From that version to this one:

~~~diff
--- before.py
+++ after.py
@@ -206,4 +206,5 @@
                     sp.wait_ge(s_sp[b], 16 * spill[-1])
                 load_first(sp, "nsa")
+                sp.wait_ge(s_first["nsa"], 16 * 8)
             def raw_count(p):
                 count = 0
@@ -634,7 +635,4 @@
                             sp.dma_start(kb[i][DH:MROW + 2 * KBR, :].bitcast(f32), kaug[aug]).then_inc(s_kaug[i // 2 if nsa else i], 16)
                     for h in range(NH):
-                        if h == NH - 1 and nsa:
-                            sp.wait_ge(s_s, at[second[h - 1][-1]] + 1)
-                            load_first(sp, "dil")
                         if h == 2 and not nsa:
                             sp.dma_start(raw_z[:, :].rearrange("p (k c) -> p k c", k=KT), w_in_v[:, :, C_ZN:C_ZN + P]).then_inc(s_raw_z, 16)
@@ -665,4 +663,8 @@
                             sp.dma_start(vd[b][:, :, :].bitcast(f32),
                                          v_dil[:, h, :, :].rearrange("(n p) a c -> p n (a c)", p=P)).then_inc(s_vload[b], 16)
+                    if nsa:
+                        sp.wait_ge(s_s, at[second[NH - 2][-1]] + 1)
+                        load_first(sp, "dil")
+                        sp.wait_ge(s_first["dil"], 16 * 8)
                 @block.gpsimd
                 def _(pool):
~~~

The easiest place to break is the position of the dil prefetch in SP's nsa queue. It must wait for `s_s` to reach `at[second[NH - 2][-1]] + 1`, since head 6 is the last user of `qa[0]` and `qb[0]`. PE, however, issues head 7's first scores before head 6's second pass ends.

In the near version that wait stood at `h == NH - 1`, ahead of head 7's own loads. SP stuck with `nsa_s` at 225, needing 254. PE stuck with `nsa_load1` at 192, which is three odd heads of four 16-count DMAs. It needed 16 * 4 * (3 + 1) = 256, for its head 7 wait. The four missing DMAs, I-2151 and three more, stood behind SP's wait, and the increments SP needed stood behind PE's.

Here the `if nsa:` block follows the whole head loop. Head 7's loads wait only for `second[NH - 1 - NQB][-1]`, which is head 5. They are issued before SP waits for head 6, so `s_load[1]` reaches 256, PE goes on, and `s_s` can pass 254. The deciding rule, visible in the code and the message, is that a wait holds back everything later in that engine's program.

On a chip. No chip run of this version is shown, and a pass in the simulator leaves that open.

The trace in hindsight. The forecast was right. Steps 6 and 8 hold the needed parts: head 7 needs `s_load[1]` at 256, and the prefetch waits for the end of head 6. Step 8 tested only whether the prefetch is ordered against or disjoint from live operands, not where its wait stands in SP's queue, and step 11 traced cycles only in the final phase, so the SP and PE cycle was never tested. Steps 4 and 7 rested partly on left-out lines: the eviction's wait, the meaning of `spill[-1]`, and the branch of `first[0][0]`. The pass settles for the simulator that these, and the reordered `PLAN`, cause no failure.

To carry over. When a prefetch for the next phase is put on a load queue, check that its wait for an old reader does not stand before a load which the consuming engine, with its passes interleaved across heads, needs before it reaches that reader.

---*---

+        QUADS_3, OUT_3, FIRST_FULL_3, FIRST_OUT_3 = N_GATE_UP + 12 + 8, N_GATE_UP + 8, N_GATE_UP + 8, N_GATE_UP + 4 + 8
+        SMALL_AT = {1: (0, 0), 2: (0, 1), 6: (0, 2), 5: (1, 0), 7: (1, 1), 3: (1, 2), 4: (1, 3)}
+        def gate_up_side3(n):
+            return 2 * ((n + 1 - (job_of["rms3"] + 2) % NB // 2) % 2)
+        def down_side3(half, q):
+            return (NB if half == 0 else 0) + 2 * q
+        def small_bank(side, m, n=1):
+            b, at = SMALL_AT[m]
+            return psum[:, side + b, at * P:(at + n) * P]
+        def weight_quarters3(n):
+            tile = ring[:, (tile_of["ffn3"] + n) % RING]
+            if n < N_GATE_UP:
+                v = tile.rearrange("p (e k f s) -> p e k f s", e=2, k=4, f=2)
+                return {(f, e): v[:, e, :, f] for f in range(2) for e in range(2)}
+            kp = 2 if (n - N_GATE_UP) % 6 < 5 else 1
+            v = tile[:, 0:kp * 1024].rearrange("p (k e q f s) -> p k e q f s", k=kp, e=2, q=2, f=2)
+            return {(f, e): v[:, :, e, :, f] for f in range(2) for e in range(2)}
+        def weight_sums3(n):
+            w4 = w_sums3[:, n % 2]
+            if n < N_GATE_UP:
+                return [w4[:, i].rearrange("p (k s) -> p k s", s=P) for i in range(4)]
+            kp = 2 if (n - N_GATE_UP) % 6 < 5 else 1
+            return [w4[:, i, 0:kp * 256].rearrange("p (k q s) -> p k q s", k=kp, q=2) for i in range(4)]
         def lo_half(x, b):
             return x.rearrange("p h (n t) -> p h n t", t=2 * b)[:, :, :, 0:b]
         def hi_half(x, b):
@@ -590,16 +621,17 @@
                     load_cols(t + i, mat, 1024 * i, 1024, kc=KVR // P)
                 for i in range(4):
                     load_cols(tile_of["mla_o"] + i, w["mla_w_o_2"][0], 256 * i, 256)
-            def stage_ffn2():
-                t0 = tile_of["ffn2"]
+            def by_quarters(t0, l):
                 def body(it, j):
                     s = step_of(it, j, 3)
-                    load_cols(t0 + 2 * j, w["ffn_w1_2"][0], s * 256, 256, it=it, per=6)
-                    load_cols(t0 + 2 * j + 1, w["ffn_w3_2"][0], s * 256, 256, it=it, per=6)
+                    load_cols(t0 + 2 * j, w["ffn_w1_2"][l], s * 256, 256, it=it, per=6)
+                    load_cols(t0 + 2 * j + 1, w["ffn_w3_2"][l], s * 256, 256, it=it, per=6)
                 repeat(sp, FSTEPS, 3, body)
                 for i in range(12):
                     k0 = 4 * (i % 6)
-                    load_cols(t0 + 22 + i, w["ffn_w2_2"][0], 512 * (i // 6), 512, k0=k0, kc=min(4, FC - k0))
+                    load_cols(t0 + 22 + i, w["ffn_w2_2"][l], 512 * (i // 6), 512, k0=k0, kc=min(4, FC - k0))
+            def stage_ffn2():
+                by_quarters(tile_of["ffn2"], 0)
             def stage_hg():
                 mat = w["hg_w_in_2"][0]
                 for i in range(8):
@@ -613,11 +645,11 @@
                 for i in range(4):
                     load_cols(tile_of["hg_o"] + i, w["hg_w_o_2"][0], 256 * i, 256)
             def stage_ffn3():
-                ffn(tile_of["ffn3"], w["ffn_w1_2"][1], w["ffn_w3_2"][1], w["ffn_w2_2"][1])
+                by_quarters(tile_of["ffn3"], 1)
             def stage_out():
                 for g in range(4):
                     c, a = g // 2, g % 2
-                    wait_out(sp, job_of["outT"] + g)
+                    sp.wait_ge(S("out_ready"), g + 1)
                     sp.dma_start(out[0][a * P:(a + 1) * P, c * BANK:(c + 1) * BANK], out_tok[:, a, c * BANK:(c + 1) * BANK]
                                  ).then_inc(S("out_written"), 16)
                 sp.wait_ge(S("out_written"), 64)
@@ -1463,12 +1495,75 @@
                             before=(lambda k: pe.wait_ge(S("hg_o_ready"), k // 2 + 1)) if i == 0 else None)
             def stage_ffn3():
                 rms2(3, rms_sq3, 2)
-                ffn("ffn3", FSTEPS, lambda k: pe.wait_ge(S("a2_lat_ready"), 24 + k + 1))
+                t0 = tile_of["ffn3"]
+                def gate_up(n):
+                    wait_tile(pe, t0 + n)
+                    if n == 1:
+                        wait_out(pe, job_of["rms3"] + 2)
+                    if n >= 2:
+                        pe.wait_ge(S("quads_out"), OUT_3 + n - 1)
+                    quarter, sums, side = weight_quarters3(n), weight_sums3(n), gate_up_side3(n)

---*---

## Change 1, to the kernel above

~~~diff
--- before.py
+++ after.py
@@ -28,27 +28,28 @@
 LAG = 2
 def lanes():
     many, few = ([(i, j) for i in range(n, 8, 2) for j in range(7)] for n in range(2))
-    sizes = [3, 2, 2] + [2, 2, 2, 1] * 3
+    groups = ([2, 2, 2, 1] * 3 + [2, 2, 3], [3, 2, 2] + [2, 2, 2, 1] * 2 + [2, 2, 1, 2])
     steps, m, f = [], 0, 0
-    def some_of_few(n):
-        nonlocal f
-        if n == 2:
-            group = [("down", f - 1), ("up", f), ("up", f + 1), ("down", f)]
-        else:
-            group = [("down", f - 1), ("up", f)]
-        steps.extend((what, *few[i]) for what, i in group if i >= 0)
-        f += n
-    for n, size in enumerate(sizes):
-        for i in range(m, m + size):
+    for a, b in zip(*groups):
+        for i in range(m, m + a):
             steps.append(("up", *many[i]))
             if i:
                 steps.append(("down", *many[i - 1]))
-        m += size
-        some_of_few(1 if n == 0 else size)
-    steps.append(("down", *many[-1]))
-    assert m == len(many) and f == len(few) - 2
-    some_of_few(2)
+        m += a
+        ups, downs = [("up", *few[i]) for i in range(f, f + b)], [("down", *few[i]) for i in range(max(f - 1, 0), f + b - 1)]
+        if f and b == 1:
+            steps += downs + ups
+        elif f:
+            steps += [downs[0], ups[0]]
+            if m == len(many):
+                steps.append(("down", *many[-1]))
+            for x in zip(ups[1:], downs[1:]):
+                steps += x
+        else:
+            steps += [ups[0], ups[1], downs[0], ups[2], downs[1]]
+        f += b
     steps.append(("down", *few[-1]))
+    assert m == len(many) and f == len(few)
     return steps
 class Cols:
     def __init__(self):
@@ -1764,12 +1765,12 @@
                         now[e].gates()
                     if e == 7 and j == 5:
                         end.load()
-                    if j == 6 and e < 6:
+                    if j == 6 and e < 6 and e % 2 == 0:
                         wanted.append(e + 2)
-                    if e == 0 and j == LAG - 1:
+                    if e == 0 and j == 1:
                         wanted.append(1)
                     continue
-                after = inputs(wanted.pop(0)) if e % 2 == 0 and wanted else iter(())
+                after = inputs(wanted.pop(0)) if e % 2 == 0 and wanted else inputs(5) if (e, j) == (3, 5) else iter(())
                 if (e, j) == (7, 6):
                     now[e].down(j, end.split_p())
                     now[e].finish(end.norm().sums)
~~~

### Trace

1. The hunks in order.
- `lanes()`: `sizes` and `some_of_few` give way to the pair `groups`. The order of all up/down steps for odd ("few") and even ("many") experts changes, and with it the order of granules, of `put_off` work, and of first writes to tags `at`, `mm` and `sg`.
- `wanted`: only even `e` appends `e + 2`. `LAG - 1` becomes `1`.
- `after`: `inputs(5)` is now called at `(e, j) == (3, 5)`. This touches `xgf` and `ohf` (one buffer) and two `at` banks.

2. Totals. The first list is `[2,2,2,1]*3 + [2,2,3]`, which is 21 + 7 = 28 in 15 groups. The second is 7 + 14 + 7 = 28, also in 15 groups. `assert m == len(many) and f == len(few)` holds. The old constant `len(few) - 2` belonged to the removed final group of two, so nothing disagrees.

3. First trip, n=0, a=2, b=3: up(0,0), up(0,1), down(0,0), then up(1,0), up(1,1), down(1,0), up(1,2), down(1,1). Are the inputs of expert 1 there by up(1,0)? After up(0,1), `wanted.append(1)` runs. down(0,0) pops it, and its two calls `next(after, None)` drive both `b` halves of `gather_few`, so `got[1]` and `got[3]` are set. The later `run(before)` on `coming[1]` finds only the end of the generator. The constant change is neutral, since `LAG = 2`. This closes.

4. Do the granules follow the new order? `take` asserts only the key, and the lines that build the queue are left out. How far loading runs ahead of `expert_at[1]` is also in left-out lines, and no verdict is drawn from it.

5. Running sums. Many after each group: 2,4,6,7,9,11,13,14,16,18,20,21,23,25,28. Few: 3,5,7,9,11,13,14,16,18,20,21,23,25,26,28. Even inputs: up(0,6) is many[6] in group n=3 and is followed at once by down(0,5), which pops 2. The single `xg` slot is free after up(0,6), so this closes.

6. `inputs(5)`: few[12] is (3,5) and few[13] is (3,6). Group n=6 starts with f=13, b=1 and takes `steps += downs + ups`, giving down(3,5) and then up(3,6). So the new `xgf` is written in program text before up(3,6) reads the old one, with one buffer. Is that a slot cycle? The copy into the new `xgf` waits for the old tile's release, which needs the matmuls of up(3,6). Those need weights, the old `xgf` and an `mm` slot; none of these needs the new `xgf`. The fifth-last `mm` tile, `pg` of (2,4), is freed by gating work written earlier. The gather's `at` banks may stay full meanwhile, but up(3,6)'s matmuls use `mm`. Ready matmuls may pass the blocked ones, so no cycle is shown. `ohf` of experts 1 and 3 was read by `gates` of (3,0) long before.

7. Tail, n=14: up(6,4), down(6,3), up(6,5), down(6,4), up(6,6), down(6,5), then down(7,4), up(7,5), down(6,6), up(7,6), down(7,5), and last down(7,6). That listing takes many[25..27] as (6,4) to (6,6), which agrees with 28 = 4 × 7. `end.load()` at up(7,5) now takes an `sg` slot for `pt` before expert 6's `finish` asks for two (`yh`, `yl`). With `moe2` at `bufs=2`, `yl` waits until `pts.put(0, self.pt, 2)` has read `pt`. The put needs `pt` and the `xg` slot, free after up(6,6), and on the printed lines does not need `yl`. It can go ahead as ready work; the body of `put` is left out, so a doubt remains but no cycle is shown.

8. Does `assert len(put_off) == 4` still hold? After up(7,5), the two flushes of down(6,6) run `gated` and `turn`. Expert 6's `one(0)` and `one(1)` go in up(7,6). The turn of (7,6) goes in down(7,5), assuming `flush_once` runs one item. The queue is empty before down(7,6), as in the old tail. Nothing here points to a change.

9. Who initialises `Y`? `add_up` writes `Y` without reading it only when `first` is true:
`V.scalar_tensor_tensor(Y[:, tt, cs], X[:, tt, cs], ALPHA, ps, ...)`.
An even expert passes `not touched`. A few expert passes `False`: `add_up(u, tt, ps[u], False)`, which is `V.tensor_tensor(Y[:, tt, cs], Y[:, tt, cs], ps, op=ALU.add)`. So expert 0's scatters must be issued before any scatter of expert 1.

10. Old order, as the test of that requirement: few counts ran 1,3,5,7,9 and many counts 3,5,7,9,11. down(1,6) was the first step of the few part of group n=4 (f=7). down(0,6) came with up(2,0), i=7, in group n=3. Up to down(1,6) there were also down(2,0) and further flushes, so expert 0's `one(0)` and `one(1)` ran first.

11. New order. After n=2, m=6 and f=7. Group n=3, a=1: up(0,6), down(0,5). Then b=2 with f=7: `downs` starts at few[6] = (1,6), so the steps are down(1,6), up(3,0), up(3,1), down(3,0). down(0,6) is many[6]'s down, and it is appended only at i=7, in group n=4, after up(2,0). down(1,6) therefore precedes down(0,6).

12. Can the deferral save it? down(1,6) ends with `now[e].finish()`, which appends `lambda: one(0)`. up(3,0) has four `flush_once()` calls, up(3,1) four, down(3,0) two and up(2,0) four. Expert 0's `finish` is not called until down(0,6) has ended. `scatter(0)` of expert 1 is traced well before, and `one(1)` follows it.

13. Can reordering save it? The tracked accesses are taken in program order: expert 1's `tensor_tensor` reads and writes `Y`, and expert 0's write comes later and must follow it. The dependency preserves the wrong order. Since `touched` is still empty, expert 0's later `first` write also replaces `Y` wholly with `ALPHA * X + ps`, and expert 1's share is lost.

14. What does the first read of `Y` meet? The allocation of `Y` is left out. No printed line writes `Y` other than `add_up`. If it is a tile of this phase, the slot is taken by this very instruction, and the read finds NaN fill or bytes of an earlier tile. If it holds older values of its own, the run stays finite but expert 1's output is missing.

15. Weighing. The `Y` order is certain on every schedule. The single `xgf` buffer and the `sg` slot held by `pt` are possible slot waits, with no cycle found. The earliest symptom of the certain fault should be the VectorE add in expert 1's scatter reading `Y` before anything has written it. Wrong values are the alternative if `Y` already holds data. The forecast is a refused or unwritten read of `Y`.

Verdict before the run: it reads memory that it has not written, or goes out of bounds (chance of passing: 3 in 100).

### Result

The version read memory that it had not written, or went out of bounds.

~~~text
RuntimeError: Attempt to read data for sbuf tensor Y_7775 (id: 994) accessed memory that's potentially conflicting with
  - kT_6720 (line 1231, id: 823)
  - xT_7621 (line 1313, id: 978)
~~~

---*---

The task – Within the listing above, tally the lines holding the word "prefetch". Give the tally only.

Task solution – 3